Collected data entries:
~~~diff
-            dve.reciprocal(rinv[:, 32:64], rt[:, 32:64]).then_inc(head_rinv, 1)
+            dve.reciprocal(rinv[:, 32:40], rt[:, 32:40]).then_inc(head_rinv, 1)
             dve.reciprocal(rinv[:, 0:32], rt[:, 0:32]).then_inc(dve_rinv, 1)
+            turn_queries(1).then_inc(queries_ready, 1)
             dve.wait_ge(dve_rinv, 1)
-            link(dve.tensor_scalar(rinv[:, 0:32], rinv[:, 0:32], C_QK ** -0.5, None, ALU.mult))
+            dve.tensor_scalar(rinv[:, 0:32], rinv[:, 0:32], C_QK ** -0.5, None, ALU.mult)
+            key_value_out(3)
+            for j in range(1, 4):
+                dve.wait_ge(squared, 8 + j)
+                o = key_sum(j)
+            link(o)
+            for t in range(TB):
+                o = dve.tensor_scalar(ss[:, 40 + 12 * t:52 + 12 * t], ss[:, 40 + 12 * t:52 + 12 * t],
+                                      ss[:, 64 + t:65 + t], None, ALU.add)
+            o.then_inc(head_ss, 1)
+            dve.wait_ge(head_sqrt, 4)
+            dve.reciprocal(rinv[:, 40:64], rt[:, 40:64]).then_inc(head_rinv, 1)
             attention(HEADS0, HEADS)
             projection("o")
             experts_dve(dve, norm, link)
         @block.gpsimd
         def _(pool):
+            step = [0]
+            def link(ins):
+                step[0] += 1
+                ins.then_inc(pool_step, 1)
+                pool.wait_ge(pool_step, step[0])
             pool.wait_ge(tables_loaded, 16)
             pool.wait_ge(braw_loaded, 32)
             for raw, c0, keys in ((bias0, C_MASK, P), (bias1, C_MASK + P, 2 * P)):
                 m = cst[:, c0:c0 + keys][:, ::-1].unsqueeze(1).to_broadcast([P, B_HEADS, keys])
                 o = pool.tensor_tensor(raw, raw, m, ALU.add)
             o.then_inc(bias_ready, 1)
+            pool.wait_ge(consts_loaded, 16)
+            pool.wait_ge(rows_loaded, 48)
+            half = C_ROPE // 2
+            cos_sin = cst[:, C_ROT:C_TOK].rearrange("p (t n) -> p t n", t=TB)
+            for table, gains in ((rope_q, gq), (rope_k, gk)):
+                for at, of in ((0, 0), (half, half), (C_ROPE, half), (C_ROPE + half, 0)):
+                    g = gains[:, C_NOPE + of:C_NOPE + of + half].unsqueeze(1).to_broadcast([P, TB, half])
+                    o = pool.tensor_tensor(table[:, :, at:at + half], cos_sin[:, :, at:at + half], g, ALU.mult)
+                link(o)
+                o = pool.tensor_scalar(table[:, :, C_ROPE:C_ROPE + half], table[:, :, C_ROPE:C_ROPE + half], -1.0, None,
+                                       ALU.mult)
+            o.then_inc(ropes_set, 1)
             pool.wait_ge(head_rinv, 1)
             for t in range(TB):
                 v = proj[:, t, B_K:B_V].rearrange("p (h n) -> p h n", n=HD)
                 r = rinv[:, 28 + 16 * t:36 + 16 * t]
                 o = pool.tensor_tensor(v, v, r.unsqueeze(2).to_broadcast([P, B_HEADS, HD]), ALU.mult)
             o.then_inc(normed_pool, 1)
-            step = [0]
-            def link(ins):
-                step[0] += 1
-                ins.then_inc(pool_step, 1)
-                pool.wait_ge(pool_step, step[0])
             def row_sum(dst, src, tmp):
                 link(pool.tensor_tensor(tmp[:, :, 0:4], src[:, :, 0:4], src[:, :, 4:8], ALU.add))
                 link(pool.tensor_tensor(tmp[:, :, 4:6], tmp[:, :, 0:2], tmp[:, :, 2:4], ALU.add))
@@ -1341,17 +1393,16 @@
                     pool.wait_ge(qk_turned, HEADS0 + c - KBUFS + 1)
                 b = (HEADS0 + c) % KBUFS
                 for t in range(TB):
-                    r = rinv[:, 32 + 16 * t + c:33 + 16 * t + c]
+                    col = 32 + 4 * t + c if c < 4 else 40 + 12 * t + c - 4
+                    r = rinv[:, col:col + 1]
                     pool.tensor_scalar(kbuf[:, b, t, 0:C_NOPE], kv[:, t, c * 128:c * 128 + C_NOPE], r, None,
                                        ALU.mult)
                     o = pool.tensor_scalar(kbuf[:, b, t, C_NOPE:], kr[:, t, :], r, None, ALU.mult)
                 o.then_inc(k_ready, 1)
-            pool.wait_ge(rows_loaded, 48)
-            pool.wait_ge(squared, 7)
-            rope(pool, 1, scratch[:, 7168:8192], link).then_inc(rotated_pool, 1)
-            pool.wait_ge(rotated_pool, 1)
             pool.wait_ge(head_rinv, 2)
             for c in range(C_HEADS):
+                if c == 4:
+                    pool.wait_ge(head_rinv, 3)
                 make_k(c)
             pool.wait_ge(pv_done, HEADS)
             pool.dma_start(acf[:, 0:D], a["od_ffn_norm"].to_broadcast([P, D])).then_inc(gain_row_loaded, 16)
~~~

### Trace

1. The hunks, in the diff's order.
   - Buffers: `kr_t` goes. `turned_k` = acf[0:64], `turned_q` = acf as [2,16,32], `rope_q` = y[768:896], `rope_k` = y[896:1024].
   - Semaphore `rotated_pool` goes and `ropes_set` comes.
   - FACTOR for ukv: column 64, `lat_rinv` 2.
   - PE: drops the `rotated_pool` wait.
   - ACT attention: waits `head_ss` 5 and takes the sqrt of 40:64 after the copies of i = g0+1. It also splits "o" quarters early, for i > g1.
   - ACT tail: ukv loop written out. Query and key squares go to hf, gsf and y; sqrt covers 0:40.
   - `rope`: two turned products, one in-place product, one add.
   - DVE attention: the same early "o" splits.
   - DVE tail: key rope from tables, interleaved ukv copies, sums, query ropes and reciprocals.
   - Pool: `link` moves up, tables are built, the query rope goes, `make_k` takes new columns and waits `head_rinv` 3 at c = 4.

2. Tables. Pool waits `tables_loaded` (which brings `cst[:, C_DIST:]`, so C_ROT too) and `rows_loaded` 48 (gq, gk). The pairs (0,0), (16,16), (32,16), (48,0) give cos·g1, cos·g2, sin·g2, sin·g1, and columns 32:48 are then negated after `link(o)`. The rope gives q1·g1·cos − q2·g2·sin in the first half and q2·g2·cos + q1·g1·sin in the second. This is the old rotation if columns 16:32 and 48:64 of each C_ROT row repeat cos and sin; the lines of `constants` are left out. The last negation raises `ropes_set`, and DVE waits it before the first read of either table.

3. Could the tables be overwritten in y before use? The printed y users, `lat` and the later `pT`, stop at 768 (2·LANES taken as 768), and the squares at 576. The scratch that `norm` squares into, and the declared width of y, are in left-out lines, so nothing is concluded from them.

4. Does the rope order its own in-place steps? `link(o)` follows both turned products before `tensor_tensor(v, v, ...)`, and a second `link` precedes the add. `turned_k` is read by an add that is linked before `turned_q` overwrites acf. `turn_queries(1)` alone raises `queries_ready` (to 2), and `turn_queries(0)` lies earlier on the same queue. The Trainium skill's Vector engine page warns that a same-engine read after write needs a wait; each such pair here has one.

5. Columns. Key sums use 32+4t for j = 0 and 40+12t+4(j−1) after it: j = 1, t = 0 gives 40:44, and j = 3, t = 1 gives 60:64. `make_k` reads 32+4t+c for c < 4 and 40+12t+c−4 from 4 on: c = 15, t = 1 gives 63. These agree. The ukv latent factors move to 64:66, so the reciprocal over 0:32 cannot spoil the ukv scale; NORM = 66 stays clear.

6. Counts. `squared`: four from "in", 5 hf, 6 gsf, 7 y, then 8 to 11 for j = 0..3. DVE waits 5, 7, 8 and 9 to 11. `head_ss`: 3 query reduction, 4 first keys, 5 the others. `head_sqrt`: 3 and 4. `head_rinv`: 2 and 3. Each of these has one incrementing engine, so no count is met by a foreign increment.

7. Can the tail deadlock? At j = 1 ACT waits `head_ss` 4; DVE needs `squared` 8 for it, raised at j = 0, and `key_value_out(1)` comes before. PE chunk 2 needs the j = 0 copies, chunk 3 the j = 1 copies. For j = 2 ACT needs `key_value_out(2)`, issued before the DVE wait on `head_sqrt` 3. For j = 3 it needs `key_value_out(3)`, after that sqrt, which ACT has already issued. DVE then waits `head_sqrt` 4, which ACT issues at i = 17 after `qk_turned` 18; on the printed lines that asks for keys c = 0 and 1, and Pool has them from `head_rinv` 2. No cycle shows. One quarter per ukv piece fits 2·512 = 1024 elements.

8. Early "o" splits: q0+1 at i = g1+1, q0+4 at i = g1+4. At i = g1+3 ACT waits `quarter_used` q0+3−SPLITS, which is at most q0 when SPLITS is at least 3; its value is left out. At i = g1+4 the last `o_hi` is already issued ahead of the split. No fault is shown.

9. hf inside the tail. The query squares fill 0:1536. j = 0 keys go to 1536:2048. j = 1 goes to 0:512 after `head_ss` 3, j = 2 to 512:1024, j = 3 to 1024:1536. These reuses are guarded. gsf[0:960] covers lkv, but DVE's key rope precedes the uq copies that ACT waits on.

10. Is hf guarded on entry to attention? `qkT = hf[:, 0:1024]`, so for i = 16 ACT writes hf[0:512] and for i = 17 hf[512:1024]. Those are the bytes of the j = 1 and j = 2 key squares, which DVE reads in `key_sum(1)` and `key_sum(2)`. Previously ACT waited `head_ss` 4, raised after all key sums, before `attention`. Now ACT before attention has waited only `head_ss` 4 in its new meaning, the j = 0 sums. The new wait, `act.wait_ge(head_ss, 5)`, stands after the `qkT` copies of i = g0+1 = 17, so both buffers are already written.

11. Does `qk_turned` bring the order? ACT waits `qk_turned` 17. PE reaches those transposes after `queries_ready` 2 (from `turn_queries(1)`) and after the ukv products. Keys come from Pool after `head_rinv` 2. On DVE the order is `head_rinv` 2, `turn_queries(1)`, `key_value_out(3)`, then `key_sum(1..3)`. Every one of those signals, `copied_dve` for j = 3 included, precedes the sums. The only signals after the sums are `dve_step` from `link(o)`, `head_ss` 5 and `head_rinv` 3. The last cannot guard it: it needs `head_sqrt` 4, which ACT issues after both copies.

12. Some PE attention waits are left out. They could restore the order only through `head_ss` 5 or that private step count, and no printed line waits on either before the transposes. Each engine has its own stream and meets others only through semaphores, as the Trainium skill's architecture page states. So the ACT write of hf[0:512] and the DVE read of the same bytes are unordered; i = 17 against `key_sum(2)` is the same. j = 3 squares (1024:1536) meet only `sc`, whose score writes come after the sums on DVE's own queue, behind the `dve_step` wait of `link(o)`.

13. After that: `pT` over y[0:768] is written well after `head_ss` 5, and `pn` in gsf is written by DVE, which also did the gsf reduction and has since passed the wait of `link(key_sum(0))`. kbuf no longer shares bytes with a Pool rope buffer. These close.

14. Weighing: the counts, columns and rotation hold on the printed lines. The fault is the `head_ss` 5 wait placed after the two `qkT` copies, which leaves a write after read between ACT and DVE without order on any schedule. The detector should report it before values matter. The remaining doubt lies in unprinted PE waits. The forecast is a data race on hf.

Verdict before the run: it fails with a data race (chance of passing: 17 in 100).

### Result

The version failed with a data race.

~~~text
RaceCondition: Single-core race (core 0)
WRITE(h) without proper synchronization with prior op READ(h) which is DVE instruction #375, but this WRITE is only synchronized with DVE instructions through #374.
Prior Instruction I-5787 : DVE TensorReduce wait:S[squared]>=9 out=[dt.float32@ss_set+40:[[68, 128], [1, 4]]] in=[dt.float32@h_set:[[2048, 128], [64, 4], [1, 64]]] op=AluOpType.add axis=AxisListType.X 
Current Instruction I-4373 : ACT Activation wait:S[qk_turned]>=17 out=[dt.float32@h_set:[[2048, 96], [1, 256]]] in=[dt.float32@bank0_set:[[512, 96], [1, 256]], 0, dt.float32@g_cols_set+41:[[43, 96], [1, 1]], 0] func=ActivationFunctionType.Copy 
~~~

Problem description: Note down each line above where the word "covers" occurs.

Written reply:
   - ACT tail: ukv loop written out. Query and key squares go to hf, gsf and y; sqrt covers 0:40.
9. hf inside the tail. The query squares fill 0:1536. j = 0 keys go to 1536:2048. j = 1 goes to 0:512 after `head_ss` 3, j = 2 to 512:1024, j = 3 to 1024:1536. These reuses are guarded. gsf[0:960] covers lkv, but DVE's key rope precedes the uq copies that ACT waits on.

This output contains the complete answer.